++++ SOURCE MATERIAL ++++

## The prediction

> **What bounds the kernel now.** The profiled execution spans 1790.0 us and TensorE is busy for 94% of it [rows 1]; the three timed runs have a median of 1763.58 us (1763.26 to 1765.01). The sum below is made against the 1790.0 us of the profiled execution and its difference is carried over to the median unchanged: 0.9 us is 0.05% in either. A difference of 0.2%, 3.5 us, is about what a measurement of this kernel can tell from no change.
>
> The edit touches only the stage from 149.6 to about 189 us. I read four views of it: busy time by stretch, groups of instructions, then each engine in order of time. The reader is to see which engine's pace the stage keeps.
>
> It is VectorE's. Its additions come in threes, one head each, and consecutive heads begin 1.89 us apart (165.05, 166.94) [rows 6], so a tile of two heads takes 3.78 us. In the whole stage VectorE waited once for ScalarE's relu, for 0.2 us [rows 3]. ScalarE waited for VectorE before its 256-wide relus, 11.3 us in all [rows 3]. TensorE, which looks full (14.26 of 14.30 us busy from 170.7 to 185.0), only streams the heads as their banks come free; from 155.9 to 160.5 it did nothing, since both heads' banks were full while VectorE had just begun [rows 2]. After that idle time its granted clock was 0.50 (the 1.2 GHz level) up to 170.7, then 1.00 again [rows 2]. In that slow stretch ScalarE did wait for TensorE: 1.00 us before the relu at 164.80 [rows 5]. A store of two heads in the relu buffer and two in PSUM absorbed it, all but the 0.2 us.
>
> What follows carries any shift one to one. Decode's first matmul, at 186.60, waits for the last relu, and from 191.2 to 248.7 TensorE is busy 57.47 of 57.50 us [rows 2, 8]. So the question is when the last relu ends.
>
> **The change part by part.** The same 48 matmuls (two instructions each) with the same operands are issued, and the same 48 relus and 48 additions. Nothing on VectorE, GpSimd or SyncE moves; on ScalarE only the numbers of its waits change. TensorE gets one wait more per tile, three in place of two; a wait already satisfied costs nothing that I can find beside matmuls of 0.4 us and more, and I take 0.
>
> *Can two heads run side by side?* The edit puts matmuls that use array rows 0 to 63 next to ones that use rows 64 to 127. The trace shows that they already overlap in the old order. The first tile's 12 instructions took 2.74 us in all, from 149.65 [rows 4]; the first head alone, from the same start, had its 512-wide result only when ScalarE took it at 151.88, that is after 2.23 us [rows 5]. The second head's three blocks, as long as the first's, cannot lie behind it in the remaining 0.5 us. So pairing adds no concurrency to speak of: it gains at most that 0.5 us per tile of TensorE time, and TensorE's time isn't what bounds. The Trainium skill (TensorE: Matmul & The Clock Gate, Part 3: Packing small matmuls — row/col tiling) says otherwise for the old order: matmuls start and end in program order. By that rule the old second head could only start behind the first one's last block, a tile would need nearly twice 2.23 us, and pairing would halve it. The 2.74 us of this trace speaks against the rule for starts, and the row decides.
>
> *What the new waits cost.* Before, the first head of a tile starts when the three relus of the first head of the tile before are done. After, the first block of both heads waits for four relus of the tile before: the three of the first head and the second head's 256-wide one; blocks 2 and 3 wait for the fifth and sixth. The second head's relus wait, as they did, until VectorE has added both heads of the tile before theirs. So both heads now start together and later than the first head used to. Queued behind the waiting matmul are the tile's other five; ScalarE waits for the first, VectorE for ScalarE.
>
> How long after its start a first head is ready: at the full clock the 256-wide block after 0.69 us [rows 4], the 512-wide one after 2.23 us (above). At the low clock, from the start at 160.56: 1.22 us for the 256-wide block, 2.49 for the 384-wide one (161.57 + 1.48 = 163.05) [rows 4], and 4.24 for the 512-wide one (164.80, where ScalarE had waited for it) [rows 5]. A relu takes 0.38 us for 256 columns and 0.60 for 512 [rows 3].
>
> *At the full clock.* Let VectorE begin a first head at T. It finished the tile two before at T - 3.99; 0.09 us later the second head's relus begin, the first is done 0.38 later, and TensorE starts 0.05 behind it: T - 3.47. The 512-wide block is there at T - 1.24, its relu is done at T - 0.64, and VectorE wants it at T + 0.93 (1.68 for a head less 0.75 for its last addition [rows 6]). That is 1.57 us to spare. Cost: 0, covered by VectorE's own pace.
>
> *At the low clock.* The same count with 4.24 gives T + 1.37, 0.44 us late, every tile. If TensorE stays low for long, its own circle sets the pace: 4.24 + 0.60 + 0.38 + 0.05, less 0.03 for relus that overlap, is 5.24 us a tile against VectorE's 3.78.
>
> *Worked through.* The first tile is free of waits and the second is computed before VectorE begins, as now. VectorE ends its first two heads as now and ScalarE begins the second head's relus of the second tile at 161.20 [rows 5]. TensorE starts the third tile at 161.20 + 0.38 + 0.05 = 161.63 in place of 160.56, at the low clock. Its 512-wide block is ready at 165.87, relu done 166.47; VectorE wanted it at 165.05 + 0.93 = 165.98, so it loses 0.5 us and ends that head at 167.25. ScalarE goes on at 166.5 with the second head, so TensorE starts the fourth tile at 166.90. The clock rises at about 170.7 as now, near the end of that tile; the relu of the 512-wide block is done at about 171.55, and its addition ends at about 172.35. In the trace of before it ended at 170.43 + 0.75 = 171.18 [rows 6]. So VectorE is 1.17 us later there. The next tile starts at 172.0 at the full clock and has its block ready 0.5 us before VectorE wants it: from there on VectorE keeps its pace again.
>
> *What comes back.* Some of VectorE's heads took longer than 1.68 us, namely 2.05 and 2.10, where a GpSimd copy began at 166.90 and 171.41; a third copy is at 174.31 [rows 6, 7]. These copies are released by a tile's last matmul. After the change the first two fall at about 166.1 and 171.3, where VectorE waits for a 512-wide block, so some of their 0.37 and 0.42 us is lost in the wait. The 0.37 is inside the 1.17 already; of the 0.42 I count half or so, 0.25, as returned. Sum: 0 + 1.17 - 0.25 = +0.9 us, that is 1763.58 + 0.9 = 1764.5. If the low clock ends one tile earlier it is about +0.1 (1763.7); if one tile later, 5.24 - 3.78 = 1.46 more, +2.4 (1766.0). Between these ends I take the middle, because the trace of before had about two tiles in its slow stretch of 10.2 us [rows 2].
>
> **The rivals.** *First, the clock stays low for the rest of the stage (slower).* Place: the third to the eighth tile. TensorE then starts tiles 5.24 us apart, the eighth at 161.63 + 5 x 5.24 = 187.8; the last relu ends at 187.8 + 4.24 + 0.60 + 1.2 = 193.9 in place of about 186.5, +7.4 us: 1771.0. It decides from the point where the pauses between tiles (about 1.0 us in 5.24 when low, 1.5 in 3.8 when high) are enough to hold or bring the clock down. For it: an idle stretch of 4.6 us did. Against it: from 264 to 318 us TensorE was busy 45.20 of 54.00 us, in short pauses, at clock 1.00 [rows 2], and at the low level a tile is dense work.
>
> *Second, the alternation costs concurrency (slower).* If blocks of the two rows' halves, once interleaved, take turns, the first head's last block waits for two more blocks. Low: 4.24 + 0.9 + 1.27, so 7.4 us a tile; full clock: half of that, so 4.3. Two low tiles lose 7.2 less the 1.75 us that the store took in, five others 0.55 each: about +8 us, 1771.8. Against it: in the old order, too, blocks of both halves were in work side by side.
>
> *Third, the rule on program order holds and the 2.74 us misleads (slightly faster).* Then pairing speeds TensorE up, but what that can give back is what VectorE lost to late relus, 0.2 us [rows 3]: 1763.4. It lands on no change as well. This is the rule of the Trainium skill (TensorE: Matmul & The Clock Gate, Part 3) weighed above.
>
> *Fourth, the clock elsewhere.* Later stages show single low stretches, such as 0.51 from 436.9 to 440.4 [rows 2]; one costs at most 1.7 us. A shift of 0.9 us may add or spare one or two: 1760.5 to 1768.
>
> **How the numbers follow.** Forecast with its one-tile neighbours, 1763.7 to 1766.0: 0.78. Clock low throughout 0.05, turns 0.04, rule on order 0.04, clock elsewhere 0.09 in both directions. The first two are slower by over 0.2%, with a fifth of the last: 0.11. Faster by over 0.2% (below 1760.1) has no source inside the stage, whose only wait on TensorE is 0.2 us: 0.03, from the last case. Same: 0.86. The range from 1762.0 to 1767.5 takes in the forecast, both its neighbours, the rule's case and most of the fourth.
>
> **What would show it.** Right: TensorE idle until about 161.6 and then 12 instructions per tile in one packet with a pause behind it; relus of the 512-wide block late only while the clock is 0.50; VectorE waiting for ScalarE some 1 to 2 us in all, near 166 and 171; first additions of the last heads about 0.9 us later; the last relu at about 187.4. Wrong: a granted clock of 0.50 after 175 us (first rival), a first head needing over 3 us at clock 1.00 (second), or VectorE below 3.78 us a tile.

++++

- [WHAT TO DO]
Could you give again exactly the lines from the line containing "of the fourth." through the final line of the data above, and no others?

- [RESULT FOR THIS TASK]
> **How the numbers follow.** Forecast with its one-tile neighbours, 1763.7 to 1766.0: 0.78. Clock low throughout 0.05, turns 0.04, rule on order 0.04, clock elsewhere 0.09 in both directions. The first two are slower by over 0.2%, with a fifth of the last: 0.11. Faster by over 0.2% (below 1760.1) has no source inside the stage, whose only wait on TensorE is 0.2 us: 0.03, from the last case. Same: 0.86. The range from 1762.0 to 1767.5 takes in the forecast, both its neighbours, the rule's case and most of the fourth.
>
> **What would show it.** Right: TensorE idle until about 161.6 and then 12 instructions per tile in one packet with a pause behind it; relus of the 512-wide block late only while the clock is 0.50; VectorE waiting for ScalarE some 1 to 2 us in all, near 166 and 171; first additions of the last heads about 0.9 us later; the last relu at about 187.4. Wrong: a granted clock of 0.50 after 175 us (first rival), a first head needing over 3 us at clock 1.00 (second), or VectorE below 3.78 us a tile.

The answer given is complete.